** The data follows **

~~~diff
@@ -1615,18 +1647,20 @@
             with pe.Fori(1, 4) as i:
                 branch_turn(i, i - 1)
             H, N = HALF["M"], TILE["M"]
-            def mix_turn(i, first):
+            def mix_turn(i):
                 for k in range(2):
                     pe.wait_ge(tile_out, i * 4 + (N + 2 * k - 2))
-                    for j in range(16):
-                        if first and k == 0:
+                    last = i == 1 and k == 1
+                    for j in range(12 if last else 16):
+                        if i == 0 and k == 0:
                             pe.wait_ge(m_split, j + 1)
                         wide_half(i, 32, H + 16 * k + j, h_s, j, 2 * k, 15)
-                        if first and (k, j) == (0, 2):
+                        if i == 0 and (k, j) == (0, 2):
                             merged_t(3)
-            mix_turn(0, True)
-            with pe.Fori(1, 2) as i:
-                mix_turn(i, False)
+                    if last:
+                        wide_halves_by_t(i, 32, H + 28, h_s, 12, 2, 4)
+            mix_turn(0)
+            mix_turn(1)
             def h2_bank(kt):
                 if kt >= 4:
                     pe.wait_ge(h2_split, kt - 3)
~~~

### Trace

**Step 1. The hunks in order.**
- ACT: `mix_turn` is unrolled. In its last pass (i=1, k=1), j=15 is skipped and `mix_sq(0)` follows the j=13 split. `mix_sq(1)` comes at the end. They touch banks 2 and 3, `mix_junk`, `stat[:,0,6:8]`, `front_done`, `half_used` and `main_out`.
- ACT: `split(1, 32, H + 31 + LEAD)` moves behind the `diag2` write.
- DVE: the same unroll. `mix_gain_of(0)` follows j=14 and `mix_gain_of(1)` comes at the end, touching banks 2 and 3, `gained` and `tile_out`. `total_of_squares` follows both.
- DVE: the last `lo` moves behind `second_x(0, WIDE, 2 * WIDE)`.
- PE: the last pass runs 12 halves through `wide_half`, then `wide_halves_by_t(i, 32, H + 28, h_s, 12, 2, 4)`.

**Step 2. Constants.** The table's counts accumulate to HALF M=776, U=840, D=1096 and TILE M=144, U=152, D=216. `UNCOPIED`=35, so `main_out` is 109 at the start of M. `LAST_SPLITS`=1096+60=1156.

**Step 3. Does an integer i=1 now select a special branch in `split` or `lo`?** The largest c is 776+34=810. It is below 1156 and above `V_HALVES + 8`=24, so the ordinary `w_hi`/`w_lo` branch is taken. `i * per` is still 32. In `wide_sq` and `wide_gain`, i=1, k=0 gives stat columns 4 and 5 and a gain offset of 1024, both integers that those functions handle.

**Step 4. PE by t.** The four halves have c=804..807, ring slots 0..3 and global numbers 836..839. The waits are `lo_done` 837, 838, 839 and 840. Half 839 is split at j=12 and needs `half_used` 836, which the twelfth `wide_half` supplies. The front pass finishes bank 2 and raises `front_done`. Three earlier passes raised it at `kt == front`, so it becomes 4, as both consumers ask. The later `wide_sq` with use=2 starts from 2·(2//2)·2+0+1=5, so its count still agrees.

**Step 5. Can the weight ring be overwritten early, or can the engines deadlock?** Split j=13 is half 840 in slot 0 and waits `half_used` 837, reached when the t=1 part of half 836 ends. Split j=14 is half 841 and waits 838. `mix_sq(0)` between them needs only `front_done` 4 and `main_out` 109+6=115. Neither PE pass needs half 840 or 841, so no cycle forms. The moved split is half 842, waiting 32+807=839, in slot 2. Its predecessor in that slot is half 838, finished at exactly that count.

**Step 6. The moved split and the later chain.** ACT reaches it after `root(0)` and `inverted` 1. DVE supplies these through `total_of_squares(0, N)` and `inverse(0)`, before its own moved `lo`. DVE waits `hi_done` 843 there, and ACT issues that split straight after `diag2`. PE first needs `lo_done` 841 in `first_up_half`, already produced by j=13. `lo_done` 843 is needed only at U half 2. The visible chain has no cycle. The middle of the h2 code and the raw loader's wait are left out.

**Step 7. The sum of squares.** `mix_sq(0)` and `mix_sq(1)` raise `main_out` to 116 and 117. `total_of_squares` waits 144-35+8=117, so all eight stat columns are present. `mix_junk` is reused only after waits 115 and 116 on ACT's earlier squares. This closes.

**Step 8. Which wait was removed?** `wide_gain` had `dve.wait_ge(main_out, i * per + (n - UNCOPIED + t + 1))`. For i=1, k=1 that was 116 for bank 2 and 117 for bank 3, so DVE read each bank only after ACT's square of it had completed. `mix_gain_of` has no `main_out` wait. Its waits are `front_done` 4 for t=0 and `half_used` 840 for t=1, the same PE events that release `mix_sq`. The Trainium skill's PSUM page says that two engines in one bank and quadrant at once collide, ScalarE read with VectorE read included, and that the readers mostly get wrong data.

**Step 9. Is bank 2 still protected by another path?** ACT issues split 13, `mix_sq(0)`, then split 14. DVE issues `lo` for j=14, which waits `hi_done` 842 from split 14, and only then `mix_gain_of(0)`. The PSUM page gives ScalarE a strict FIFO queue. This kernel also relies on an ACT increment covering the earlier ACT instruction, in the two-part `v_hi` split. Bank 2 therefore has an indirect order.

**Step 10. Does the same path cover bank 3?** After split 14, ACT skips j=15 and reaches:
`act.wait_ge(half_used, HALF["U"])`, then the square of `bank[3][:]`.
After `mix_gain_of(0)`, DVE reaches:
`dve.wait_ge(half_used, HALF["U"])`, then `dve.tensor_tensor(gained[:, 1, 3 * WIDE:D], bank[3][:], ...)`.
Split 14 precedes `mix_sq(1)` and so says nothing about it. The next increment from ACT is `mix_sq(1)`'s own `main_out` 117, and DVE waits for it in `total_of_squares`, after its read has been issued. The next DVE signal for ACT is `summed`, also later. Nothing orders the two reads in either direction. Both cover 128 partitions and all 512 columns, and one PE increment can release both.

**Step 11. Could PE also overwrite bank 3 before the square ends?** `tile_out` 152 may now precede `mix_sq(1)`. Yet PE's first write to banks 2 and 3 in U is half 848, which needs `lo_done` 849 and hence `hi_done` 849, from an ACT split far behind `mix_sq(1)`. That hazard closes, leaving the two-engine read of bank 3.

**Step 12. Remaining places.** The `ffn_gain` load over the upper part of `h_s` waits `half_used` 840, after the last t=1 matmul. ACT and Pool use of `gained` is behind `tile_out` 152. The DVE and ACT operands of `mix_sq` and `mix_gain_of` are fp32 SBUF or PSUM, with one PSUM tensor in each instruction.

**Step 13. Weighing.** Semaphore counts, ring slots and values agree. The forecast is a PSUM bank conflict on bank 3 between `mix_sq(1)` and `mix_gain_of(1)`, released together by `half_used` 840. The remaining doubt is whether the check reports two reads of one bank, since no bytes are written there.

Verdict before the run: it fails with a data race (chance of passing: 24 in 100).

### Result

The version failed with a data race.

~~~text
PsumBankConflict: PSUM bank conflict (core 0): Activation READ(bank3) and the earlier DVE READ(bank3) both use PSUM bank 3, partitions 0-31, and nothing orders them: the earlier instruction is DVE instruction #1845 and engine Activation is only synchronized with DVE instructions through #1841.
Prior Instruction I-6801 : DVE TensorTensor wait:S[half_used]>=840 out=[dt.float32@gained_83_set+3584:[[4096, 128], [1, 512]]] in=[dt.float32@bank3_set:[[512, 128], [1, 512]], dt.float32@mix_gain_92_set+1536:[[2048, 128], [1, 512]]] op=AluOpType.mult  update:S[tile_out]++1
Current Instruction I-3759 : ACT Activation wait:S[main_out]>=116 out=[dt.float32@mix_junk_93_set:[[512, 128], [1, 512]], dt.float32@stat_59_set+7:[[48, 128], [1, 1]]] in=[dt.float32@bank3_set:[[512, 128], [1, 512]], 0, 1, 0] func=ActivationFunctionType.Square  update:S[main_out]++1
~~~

** End of The data **

Task:
Your reply must consist of the entire listing, repeated word for word.

Response:
~~~diff
@@ -1615,18 +1647,20 @@
             with pe.Fori(1, 4) as i:
                 branch_turn(i, i - 1)
             H, N = HALF["M"], TILE["M"]
-            def mix_turn(i, first):
+            def mix_turn(i):
                 for k in range(2):
                     pe.wait_ge(tile_out, i * 4 + (N + 2 * k - 2))
-                    for j in range(16):
-                        if first and k == 0:
+                    last = i == 1 and k == 1
+                    for j in range(12 if last else 16):
+                        if i == 0 and k == 0:
                             pe.wait_ge(m_split, j + 1)
                         wide_half(i, 32, H + 16 * k + j, h_s, j, 2 * k, 15)
-                        if first and (k, j) == (0, 2):
+                        if i == 0 and (k, j) == (0, 2):
                             merged_t(3)
-            mix_turn(0, True)
-            with pe.Fori(1, 2) as i:
-                mix_turn(i, False)
+                    if last:
+                        wide_halves_by_t(i, 32, H + 28, h_s, 12, 2, 4)
+            mix_turn(0)
+            mix_turn(1)
             def h2_bank(kt):
                 if kt >= 4:
                     pe.wait_ge(h2_split, kt - 3)
~~~

### Trace

**Step 1. The hunks in order.**
- ACT: `mix_turn` is unrolled. In its last pass (i=1, k=1), j=15 is skipped and `mix_sq(0)` follows the j=13 split. `mix_sq(1)` comes at the end. They touch banks 2 and 3, `mix_junk`, `stat[:,0,6:8]`, `front_done`, `half_used` and `main_out`.
- ACT: `split(1, 32, H + 31 + LEAD)` moves behind the `diag2` write.
- DVE: the same unroll. `mix_gain_of(0)` follows j=14 and `mix_gain_of(1)` comes at the end, touching banks 2 and 3, `gained` and `tile_out`. `total_of_squares` follows both.
- DVE: the last `lo` moves behind `second_x(0, WIDE, 2 * WIDE)`.
- PE: the last pass runs 12 halves through `wide_half`, then `wide_halves_by_t(i, 32, H + 28, h_s, 12, 2, 4)`.

**Step 2. Constants.** The table's counts accumulate to HALF M=776, U=840, D=1096 and TILE M=144, U=152, D=216. `UNCOPIED`=35, so `main_out` is 109 at the start of M. `LAST_SPLITS`=1096+60=1156.

**Step 3. Does an integer i=1 now select a special branch in `split` or `lo`?** The largest c is 776+34=810. It is below 1156 and above `V_HALVES + 8`=24, so the ordinary `w_hi`/`w_lo` branch is taken. `i * per` is still 32. In `wide_sq` and `wide_gain`, i=1, k=0 gives stat columns 4 and 5 and a gain offset of 1024, both integers that those functions handle.

**Step 4. PE by t.** The four halves have c=804..807, ring slots 0..3 and global numbers 836..839. The waits are `lo_done` 837, 838, 839 and 840. Half 839 is split at j=12 and needs `half_used` 836, which the twelfth `wide_half` supplies. The front pass finishes bank 2 and raises `front_done`. Three earlier passes raised it at `kt == front`, so it becomes 4, as both consumers ask. The later `wide_sq` with use=2 starts from 2·(2//2)·2+0+1=5, so its count still agrees.

**Step 5. Can the weight ring be overwritten early, or can the engines deadlock?** Split j=13 is half 840 in slot 0 and waits `half_used` 837, reached when the t=1 part of half 836 ends. Split j=14 is half 841 and waits 838. `mix_sq(0)` between them needs only `front_done` 4 and `main_out` 109+6=115. Neither PE pass needs half 840 or 841, so no cycle forms. The moved split is half 842, waiting 32+807=839, in slot 2. Its predecessor in that slot is half 838, finished at exactly that count.

**Step 6. The moved split and the later chain.** ACT reaches it after `root(0)` and `inverted` 1. DVE supplies these through `total_of_squares(0, N)` and `inverse(0)`, before its own moved `lo`. DVE waits `hi_done` 843 there, and ACT issues that split straight after `diag2`. PE first needs `lo_done` 841 in `first_up_half`, already produced by j=13. `lo_done` 843 is needed only at U half 2. The visible chain has no cycle. The middle of the h2 code and the raw loader's wait are left out.

**Step 7. The sum of squares.** `mix_sq(0)` and `mix_sq(1)` raise `main_out` to 116 and 117. `total_of_squares` waits 144-35+8=117, so all eight stat columns are present. `mix_junk` is reused only after waits 115 and 116 on ACT's earlier squares. This closes.

**Step 8. Which wait was removed?** `wide_gain` had `dve.wait_ge(main_out, i * per + (n - UNCOPIED + t + 1))`. For i=1, k=1 that was 116 for bank 2 and 117 for bank 3, so DVE read each bank only after ACT's square of it had completed. `mix_gain_of` has no `main_out` wait. Its waits are `front_done` 4 for t=0 and `half_used` 840 for t=1, the same PE events that release `mix_sq`. The Trainium skill's PSUM page says that two engines in one bank and quadrant at once collide, ScalarE read with VectorE read included, and that the readers mostly get wrong data.

**Step 9. Is bank 2 still protected by another path?** ACT issues split 13, `mix_sq(0)`, then split 14. DVE issues `lo` for j=14, which waits `hi_done` 842 from split 14, and only then `mix_gain_of(0)`. The PSUM page gives ScalarE a strict FIFO queue. This kernel also relies on an ACT increment covering the earlier ACT instruction, in the two-part `v_hi` split. Bank 2 therefore has an indirect order.

**Step 10. Does the same path cover bank 3?** After split 14, ACT skips j=15 and reaches:
`act.wait_ge(half_used, HALF["U"])`, then the square of `bank[3][:]`.
After `mix_gain_of(0)`, DVE reaches:
`dve.wait_ge(half_used, HALF["U"])`, then `dve.tensor_tensor(gained[:, 1, 3 * WIDE:D], bank[3][:], ...)`.
Split 14 precedes `mix_sq(1)` and so says nothing about it. The next increment from ACT is `mix_sq(1)`'s own `main_out` 117, and DVE waits for it in `total_of_squares`, after its read has been issued. The next DVE signal for ACT is `summed`, also later. Nothing orders the two reads in either direction. Both cover 128 partitions and all 512 columns, and one PE increment can release both.

**Step 11. Could PE also overwrite bank 3 before the square ends?** `tile_out` 152 may now precede `mix_sq(1)`. Yet PE's first write to banks 2 and 3 in U is half 848, which needs `lo_done` 849 and hence `hi_done` 849, from an ACT split far behind `mix_sq(1)`. That hazard closes, leaving the two-engine read of bank 3.

**Step 12. Remaining places.** The `ffn_gain` load over the upper part of `h_s` waits `half_used` 840, after the last t=1 matmul. ACT and Pool use of `gained` is behind `tile_out` 152. The DVE and ACT operands of `mix_sq` and `mix_gain_of` are fp32 SBUF or PSUM, with one PSUM tensor in each instruction.

**Step 13. Weighing.** Semaphore counts, ring slots and values agree. The forecast is a PSUM bank conflict on bank 3 between `mix_sq(1)` and `mix_gain_of(1)`, released together by `half_used` 840. The remaining doubt is whether the check reports two reads of one bank, since no bytes are written there.

Verdict before the run: it fails with a data race (chance of passing: 24 in 100).

### Result

The version failed with a data race.

~~~text
PsumBankConflict: PSUM bank conflict (core 0): Activation READ(bank3) and the earlier DVE READ(bank3) both use PSUM bank 3, partitions 0-31, and nothing orders them: the earlier instruction is DVE instruction #1845 and engine Activation is only synchronized with DVE instructions through #1841.
Prior Instruction I-6801 : DVE TensorTensor wait:S[half_used]>=840 out=[dt.float32@gained_83_set+3584:[[4096, 128], [1, 512]]] in=[dt.float32@bank3_set:[[512, 128], [1, 512]], dt.float32@mix_gain_92_set+1536:[[2048, 128], [1, 512]]] op=AluOpType.mult  update:S[tile_out]++1
Current Instruction I-3759 : ACT Activation wait:S[main_out]>=116 out=[dt.float32@mix_junk_93_set:[[512, 128], [1, 512]], dt.float32@stat_59_set+7:[[48, 128], [1, 1]]] in=[dt.float32@bank3_set:[[512, 128], [1, 512]], 0, 1, 0] func=ActivationFunctionType.Square  update:S[main_out]++1
~~~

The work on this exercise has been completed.